§ Work required
Which lines of the data contain the string "moving"? Copy every one of them.

§ Information given
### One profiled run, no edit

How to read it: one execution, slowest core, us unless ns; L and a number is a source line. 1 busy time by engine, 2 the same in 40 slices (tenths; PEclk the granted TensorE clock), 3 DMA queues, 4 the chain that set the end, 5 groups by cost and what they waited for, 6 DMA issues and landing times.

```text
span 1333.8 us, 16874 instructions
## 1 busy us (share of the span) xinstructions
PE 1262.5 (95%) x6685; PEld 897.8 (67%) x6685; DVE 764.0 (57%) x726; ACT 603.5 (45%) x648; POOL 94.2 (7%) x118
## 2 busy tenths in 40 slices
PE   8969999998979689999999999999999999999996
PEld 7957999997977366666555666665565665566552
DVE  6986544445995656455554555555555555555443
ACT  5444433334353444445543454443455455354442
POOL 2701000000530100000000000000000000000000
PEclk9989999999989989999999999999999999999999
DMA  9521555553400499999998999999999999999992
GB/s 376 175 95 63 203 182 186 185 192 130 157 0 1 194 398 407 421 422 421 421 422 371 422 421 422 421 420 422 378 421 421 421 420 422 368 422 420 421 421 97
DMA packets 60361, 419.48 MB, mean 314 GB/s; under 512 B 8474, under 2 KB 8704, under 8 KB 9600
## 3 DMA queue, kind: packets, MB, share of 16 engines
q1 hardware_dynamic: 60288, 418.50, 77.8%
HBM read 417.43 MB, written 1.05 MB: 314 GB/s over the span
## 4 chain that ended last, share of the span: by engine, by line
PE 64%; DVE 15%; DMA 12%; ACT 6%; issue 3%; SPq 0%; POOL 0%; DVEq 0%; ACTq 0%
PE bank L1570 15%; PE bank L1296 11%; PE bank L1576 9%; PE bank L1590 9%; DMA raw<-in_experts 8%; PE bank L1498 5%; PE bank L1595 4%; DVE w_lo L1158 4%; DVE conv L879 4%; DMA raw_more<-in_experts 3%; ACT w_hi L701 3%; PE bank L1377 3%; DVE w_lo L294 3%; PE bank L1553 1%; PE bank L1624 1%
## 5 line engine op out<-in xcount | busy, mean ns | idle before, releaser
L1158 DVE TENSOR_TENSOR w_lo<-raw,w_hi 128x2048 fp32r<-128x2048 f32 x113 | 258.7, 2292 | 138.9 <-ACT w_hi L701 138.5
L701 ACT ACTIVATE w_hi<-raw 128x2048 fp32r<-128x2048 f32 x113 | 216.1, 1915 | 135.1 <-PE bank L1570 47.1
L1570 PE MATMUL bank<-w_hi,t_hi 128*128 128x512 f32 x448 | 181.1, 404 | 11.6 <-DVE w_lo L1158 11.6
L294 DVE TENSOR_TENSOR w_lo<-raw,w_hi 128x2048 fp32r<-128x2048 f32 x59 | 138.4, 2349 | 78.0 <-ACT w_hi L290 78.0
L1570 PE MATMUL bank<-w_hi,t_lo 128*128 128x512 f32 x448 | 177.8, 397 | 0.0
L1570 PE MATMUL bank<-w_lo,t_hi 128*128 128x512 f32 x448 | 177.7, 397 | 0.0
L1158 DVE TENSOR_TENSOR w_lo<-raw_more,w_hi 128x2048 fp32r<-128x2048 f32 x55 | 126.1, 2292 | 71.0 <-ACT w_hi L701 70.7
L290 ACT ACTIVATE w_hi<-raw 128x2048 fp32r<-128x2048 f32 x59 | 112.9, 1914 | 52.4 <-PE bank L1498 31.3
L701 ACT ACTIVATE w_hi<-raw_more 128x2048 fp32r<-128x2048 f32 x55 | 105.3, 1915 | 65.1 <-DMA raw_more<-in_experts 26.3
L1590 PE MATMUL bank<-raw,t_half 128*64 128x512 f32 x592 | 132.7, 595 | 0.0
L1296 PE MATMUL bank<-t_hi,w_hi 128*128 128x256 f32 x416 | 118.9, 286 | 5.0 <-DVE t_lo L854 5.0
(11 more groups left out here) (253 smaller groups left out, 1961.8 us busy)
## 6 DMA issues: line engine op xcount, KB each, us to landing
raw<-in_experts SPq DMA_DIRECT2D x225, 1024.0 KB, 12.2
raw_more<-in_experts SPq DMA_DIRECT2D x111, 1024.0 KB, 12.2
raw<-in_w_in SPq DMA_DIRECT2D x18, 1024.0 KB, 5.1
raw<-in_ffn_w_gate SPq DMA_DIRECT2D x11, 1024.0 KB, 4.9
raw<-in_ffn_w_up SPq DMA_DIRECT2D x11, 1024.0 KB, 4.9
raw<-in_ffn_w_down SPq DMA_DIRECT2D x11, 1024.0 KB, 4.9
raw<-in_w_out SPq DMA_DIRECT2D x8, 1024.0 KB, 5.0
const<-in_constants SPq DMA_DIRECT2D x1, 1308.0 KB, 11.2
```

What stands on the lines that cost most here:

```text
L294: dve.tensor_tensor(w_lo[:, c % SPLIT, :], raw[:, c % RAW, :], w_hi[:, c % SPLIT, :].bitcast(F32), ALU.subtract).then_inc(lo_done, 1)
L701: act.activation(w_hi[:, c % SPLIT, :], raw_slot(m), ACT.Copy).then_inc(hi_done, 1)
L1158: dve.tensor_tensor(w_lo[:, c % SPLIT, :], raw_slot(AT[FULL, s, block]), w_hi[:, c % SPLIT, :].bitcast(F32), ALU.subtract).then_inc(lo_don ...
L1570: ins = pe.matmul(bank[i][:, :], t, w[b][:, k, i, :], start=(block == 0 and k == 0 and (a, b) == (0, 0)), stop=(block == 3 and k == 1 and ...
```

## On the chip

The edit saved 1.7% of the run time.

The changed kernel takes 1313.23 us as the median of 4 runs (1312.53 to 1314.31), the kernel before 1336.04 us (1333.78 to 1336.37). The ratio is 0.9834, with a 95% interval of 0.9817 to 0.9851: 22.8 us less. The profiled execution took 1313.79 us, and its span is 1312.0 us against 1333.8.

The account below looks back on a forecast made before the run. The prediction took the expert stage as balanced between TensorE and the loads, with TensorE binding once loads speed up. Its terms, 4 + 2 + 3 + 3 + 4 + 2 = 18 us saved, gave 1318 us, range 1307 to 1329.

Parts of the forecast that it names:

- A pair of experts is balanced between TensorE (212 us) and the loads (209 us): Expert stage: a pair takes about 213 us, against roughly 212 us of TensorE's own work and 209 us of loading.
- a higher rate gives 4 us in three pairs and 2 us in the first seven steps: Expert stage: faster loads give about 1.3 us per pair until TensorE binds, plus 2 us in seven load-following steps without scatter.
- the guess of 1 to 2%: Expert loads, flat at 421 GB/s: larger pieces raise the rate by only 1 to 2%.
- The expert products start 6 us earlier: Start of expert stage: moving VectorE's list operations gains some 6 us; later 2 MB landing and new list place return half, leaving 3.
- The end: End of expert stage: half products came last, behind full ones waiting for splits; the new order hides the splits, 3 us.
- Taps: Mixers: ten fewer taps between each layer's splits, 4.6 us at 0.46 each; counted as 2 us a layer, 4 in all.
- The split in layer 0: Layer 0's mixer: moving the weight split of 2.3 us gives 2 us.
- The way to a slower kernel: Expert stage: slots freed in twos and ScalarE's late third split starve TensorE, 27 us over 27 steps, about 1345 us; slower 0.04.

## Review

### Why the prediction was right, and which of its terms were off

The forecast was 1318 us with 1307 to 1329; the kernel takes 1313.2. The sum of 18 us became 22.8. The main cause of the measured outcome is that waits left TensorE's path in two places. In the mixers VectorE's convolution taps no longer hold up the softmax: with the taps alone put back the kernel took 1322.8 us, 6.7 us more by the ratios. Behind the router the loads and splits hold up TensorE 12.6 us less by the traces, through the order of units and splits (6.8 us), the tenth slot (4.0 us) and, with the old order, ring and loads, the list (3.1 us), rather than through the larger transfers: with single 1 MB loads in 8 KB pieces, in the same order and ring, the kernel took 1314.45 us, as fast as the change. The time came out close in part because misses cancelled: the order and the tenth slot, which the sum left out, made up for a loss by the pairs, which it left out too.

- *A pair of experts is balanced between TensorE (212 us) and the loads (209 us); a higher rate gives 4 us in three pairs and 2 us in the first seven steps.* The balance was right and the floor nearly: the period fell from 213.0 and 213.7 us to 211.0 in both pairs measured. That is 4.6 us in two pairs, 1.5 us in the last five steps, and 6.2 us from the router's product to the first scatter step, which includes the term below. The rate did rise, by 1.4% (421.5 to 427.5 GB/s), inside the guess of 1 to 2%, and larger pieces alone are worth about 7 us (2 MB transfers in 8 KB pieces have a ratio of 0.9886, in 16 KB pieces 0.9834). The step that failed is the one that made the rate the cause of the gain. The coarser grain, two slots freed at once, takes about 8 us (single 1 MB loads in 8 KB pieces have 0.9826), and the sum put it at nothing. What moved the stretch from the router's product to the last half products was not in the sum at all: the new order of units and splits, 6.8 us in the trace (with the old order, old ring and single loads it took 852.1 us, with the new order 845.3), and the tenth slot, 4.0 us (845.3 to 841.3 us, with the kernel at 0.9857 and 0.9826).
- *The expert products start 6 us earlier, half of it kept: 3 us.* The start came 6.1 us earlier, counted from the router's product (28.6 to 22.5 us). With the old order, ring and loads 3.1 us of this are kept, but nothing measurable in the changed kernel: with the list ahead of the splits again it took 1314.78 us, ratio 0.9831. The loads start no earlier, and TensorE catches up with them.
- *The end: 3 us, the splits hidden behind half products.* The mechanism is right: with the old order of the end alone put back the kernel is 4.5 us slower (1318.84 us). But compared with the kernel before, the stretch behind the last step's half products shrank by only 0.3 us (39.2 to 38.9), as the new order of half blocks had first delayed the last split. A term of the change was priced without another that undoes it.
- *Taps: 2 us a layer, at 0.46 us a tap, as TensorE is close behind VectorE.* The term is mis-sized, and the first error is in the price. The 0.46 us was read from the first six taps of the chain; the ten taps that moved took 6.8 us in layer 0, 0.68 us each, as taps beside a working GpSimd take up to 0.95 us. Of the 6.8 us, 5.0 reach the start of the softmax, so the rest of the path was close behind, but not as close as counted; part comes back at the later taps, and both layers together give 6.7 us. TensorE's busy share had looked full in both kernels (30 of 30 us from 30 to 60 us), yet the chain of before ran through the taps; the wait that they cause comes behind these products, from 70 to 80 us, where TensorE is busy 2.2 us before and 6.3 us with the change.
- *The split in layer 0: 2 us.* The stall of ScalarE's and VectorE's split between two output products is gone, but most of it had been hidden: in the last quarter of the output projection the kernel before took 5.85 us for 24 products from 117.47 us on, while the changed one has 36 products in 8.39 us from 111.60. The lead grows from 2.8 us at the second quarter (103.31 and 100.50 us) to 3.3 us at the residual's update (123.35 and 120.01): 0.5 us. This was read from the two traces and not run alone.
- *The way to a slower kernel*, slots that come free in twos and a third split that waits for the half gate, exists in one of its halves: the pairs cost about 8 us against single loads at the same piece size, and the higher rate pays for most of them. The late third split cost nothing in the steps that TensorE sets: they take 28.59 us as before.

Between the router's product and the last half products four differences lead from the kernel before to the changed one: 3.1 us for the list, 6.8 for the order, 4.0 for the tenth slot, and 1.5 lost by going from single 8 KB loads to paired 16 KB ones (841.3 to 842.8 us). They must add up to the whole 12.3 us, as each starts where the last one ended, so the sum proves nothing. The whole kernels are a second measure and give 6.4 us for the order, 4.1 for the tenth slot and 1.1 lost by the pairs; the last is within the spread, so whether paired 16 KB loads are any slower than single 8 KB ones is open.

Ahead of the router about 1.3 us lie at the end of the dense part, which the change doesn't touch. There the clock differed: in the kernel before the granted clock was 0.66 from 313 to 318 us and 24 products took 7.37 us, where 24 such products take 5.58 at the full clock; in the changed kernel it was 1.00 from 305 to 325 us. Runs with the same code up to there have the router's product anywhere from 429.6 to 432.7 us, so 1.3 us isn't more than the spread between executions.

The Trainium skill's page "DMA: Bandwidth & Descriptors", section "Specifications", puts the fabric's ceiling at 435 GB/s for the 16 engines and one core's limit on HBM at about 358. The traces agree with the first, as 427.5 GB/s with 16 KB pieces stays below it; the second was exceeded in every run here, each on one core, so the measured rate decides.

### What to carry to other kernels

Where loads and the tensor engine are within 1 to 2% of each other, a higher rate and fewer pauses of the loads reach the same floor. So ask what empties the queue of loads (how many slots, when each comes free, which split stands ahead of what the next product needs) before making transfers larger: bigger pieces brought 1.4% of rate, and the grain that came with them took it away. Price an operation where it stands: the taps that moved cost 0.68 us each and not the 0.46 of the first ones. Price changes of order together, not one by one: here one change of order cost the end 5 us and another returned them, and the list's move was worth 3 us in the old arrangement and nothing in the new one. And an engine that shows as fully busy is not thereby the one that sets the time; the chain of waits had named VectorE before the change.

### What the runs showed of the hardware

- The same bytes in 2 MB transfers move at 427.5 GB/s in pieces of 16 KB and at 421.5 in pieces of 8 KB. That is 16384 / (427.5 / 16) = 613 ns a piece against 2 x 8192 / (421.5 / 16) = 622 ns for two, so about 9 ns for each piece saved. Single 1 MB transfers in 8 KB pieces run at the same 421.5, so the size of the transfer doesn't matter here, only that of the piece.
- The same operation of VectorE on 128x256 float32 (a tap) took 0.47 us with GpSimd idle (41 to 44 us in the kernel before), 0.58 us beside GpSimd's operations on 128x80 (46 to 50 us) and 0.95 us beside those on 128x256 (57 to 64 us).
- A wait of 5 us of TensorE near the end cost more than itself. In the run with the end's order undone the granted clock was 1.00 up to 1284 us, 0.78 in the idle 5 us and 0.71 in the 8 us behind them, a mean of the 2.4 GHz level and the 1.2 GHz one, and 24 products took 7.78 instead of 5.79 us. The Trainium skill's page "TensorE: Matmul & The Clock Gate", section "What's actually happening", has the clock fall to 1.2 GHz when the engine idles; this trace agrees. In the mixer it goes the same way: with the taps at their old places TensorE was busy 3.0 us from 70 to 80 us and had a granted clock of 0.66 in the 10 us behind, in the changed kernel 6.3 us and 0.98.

§ Exercise solution
- The expert products start 6 us earlier: Start of expert stage: moving VectorE's list operations gains some 6 us; later 2 MB landing and new list place return half, leaving 3.
- The split in layer 0: Layer 0's mixer: moving the weight split of 2.3 us gives 2 us.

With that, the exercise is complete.